(Entries taken from a collection):
━━━━━━

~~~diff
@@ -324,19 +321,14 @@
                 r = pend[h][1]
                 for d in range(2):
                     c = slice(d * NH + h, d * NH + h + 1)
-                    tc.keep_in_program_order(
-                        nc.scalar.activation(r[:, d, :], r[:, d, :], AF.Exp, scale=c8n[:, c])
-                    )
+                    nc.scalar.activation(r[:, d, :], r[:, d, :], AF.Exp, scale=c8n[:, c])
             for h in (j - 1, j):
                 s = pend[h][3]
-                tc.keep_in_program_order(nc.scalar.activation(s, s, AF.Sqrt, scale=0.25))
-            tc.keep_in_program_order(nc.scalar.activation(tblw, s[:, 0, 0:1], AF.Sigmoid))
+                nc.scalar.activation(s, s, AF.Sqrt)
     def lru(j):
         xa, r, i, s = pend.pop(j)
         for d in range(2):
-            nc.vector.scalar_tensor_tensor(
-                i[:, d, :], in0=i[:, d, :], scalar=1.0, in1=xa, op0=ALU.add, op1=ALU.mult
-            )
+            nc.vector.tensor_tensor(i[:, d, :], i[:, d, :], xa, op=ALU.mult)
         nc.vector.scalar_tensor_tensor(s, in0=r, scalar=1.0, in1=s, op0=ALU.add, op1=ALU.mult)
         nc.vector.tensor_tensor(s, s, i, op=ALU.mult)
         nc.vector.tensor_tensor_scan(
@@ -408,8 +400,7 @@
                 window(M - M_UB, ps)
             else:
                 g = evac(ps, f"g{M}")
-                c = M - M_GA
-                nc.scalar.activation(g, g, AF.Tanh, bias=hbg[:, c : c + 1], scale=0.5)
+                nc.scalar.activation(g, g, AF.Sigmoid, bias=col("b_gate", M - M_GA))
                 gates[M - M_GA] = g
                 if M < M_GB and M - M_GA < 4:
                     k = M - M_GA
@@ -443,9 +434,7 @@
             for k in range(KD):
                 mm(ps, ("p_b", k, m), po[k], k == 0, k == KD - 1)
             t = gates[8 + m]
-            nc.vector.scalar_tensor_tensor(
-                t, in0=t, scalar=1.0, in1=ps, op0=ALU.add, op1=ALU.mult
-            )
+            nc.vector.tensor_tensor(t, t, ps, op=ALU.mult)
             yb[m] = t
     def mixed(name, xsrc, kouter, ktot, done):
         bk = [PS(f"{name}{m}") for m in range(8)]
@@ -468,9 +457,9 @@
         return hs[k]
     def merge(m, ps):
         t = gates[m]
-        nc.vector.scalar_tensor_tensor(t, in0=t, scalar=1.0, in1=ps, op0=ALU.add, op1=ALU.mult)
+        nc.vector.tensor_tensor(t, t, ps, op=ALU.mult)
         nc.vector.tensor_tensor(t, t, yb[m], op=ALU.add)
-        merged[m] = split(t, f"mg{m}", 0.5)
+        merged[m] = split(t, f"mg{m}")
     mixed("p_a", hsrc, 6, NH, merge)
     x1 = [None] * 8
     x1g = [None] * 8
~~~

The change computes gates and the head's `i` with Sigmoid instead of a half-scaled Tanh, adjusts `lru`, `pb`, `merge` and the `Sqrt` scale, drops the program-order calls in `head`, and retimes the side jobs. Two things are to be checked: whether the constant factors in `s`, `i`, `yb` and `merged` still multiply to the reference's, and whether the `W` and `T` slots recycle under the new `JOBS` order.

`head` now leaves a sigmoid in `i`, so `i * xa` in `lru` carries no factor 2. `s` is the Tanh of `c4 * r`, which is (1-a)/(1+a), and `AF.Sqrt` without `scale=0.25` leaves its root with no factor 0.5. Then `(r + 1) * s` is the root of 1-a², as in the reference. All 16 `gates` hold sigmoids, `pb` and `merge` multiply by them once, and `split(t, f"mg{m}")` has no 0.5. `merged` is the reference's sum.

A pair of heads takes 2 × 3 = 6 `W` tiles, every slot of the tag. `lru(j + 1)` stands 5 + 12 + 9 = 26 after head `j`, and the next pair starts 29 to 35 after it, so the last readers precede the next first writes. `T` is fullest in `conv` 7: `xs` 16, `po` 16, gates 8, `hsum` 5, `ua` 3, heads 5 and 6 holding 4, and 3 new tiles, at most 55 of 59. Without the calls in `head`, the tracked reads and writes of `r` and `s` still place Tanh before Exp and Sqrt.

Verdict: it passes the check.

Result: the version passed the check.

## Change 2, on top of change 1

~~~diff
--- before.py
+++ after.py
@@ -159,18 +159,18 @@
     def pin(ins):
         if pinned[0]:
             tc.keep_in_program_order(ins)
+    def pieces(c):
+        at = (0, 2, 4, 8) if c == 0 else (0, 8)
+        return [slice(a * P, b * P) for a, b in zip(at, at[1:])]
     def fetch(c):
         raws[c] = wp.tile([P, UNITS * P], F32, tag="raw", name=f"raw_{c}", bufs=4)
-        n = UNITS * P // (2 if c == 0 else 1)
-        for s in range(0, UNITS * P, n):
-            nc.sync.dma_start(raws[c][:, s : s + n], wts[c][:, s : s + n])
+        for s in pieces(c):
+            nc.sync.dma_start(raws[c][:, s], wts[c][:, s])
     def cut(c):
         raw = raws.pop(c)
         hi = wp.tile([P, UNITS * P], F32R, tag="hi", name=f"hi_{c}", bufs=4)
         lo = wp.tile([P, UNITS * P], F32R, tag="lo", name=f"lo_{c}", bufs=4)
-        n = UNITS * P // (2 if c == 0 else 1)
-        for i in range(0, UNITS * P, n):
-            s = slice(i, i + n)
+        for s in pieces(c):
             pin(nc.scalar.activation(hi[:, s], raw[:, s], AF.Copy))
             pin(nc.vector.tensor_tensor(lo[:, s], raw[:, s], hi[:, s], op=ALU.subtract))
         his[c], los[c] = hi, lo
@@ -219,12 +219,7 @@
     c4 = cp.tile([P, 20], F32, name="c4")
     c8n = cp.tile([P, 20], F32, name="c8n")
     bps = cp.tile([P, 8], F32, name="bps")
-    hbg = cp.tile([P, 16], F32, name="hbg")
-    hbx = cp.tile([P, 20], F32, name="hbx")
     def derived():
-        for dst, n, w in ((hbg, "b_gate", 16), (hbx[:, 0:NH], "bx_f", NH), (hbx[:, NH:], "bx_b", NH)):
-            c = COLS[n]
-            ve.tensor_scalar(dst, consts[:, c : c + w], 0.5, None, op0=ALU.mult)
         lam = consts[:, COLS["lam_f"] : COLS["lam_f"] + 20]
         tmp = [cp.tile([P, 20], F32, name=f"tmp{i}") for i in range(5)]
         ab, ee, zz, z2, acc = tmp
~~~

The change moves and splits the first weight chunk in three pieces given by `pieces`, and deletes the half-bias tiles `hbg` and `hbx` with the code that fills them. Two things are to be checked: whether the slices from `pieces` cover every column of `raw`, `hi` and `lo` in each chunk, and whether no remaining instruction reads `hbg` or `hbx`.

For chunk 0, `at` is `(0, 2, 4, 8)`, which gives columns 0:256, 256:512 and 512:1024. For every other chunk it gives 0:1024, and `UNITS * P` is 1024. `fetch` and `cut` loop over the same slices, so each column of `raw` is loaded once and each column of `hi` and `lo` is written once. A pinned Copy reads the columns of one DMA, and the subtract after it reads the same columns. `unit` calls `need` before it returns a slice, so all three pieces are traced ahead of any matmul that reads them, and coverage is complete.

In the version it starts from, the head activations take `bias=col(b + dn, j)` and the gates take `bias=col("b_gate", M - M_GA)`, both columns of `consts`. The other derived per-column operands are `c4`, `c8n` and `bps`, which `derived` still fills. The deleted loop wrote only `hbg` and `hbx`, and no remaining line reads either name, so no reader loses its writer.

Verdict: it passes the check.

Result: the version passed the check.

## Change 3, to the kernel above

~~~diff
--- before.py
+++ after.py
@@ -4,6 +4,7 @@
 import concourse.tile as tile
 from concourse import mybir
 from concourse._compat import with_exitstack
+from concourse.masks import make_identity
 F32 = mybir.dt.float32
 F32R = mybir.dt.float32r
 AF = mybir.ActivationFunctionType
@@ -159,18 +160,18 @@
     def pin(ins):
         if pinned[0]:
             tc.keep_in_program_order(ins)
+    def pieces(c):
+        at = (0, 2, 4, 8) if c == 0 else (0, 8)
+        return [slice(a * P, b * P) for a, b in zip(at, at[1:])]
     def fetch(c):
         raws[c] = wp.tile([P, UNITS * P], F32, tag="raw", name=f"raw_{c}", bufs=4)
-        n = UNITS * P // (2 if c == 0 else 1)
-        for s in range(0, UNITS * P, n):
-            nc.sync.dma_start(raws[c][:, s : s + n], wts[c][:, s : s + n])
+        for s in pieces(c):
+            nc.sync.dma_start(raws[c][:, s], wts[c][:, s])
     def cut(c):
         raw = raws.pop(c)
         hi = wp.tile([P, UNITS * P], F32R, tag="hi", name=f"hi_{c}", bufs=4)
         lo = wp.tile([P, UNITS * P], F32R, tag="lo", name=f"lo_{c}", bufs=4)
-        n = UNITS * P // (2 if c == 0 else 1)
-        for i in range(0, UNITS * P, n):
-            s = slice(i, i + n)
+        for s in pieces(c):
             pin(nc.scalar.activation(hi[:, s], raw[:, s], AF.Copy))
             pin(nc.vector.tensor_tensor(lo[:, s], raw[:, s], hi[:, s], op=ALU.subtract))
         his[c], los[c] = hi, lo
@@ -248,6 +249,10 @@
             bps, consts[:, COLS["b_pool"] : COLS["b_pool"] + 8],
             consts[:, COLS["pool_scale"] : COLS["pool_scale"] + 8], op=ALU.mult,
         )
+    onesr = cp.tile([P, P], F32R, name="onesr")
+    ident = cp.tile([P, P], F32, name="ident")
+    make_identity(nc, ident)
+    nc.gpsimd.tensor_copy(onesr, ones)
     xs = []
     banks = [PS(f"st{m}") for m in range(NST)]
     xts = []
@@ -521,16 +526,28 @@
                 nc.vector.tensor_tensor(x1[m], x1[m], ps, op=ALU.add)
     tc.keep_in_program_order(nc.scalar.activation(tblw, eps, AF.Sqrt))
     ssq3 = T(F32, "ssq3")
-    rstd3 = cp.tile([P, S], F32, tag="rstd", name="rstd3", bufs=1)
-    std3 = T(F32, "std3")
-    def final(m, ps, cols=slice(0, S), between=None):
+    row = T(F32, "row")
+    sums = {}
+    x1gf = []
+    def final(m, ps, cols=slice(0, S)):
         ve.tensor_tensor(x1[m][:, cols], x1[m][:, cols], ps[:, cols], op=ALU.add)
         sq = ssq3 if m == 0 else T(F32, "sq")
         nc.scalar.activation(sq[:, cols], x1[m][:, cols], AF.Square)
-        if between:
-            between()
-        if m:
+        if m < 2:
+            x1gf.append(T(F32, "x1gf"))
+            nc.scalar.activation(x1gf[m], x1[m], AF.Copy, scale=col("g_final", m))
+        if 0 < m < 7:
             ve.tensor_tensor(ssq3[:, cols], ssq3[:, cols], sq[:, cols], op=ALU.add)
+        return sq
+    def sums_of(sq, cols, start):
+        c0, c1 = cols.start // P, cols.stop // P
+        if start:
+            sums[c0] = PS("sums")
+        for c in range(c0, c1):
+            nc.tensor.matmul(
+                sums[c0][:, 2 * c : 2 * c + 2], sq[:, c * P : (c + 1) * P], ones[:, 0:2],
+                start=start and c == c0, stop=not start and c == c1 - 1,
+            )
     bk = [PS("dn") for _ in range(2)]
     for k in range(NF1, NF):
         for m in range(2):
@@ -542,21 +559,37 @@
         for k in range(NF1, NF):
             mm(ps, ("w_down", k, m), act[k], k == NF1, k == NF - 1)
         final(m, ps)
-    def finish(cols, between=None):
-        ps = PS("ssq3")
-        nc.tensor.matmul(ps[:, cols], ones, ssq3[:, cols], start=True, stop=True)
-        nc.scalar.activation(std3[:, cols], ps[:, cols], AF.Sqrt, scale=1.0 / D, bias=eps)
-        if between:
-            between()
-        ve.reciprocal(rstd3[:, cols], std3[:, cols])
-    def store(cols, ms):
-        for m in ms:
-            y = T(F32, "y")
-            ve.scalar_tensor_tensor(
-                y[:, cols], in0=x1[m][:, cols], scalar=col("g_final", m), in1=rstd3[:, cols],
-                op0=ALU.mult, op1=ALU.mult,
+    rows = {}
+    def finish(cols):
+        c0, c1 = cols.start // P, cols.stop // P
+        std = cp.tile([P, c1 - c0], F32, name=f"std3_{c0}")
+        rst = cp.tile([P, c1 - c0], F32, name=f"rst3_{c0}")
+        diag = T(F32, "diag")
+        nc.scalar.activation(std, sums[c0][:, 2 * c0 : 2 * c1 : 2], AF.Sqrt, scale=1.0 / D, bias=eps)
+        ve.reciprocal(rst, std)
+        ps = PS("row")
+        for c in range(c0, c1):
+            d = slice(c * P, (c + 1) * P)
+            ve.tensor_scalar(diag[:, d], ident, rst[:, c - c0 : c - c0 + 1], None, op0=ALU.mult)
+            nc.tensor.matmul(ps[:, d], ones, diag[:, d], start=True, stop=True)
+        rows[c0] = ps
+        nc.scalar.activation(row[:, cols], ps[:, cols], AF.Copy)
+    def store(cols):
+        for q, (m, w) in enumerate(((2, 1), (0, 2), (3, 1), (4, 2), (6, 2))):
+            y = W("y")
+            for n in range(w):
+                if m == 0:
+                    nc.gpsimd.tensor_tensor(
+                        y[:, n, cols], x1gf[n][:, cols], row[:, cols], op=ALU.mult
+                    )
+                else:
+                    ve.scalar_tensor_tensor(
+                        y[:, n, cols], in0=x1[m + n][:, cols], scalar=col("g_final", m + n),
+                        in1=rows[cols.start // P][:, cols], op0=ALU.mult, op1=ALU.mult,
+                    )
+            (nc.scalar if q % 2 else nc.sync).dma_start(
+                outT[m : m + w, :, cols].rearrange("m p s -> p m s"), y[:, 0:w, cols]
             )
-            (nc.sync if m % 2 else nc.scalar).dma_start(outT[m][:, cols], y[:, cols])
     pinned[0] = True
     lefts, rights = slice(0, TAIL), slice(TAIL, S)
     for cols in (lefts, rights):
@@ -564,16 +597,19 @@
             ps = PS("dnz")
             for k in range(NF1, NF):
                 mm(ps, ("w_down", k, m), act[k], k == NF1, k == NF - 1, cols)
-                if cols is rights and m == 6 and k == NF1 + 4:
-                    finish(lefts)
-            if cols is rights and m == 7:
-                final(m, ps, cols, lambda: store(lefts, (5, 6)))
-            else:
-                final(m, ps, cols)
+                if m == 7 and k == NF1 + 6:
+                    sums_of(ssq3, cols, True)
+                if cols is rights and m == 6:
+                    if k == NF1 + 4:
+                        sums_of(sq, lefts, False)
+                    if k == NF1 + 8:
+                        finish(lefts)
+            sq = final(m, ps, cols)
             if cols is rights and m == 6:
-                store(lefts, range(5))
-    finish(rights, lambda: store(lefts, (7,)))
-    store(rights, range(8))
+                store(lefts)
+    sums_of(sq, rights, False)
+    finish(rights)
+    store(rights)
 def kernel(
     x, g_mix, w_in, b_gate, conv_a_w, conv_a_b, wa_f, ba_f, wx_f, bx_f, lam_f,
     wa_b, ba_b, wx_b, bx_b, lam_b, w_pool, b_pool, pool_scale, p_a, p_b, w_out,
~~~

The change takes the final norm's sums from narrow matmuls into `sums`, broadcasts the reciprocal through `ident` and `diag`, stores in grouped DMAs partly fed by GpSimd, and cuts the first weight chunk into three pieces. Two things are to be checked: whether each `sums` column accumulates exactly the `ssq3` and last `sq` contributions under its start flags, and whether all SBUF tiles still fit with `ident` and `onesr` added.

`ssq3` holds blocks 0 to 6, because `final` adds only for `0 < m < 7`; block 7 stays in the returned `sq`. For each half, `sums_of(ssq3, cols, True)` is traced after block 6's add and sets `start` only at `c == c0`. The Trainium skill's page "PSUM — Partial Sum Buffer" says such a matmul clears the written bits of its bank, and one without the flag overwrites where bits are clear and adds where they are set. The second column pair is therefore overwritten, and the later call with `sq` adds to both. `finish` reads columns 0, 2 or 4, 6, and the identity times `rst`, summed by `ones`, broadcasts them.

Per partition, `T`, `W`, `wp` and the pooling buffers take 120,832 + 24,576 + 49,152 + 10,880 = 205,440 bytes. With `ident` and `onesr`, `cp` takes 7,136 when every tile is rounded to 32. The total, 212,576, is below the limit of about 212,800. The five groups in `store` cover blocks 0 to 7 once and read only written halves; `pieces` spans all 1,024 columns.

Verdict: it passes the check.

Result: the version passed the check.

━━━━━━

(Brief):
Filter the lines above, keeping and copying those that contain "import".

(Answer for the task):
 import concourse.tile as tile
 from concourse import mybir
 from concourse._compat import with_exitstack
+from concourse.masks import make_identity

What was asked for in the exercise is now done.